Activity> The lines to find are those in the entries that hold the word "constant"; copy every one of them.

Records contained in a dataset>
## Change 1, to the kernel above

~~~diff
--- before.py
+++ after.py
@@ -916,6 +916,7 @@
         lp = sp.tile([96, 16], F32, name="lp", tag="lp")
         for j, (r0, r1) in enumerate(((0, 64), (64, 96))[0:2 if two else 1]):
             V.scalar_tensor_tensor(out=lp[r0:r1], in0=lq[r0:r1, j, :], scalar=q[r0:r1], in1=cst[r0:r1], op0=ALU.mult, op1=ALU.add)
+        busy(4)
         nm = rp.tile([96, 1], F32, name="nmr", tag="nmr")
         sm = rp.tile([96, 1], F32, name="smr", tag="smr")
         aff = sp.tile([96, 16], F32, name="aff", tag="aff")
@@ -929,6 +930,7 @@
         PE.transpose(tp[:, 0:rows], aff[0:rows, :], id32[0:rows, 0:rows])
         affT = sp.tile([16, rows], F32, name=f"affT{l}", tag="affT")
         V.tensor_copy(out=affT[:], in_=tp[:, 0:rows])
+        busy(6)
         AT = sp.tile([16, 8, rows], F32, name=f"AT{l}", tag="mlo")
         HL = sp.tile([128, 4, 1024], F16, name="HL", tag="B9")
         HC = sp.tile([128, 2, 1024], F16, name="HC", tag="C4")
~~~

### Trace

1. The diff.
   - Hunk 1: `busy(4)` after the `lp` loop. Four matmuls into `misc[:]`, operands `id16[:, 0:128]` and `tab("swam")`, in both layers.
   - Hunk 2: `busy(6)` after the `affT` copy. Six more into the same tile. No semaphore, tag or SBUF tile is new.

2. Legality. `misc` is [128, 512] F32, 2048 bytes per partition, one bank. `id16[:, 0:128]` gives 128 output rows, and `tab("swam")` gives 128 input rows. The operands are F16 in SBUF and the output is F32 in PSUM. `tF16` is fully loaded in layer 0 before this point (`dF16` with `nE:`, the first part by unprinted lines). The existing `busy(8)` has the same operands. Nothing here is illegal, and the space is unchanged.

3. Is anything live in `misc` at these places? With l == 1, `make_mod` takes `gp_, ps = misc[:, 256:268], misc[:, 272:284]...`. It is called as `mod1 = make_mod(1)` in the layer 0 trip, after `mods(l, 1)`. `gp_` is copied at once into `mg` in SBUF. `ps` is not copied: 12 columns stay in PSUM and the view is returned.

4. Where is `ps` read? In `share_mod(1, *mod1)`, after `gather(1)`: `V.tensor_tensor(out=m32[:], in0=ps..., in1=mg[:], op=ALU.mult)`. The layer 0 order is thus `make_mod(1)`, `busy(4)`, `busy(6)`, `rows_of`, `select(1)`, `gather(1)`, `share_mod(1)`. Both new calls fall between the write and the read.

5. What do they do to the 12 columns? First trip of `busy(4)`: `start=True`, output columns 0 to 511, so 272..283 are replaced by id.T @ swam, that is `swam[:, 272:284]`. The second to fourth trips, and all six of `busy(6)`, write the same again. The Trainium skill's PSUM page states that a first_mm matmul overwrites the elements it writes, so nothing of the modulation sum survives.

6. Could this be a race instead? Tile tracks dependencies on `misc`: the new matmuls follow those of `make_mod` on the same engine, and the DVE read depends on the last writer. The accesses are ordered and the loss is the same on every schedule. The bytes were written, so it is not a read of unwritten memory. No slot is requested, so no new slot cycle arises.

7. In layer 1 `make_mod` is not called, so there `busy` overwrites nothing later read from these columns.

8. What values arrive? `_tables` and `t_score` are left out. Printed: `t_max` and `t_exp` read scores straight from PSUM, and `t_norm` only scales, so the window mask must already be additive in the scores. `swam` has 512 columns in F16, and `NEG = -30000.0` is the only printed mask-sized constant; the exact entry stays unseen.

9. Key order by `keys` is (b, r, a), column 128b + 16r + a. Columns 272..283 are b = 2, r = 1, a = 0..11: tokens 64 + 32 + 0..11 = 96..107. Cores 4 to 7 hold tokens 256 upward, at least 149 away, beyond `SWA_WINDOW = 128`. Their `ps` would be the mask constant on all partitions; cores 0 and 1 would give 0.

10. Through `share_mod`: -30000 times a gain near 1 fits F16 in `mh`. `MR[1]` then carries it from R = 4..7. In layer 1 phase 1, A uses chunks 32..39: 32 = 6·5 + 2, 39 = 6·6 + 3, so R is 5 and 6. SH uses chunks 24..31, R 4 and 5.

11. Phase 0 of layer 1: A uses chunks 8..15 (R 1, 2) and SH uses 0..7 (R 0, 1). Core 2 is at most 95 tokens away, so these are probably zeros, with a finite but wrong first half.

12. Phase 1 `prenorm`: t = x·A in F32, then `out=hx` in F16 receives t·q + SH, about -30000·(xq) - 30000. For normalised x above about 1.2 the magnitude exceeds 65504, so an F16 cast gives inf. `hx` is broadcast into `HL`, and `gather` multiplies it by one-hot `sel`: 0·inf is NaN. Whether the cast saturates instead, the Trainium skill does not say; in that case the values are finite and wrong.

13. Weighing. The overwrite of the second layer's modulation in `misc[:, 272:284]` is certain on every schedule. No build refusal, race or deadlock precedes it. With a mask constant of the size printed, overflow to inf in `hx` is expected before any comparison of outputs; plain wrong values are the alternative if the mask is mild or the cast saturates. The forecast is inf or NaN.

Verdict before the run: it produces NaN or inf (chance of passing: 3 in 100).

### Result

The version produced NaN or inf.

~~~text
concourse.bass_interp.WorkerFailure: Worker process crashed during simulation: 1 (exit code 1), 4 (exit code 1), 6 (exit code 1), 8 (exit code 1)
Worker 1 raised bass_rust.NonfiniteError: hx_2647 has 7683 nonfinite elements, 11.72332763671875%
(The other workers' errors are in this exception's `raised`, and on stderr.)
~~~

Answer section>
8. What values arrive? `_tables` and `t_score` are left out. Printed: `t_max` and `t_exp` read scores straight from PSUM, and `t_norm` only scales, so the window mask must already be additive in the scores. `swam` has 512 columns in F16, and `NEG = -30000.0` is the only printed mask-sized constant; the exact entry stays unseen.
9. Key order by `keys` is (b, r, a), column 128b + 16r + a. Columns 272..283 are b = 2, r = 1, a = 0..11: tokens 64 + 32 + 0..11 = 96..107. Cores 4 to 7 hold tokens 256 upward, at least 149 away, beyond `SWA_WINDOW = 128`. Their `ps` would be the mask constant on all partitions; cores 0 and 1 would give 0.
13. Weighing. The overwrite of the second layer's modulation in `misc[:, 272:284]` is certain on every schedule. No build refusal, race or deadlock precedes it. With a mask constant of the size printed, overflow to inf in `hx` is expected before any comparison of outputs; plain wrong values are the alternative if the mask is mild or the cast saturates. The forecast is inf or NaN.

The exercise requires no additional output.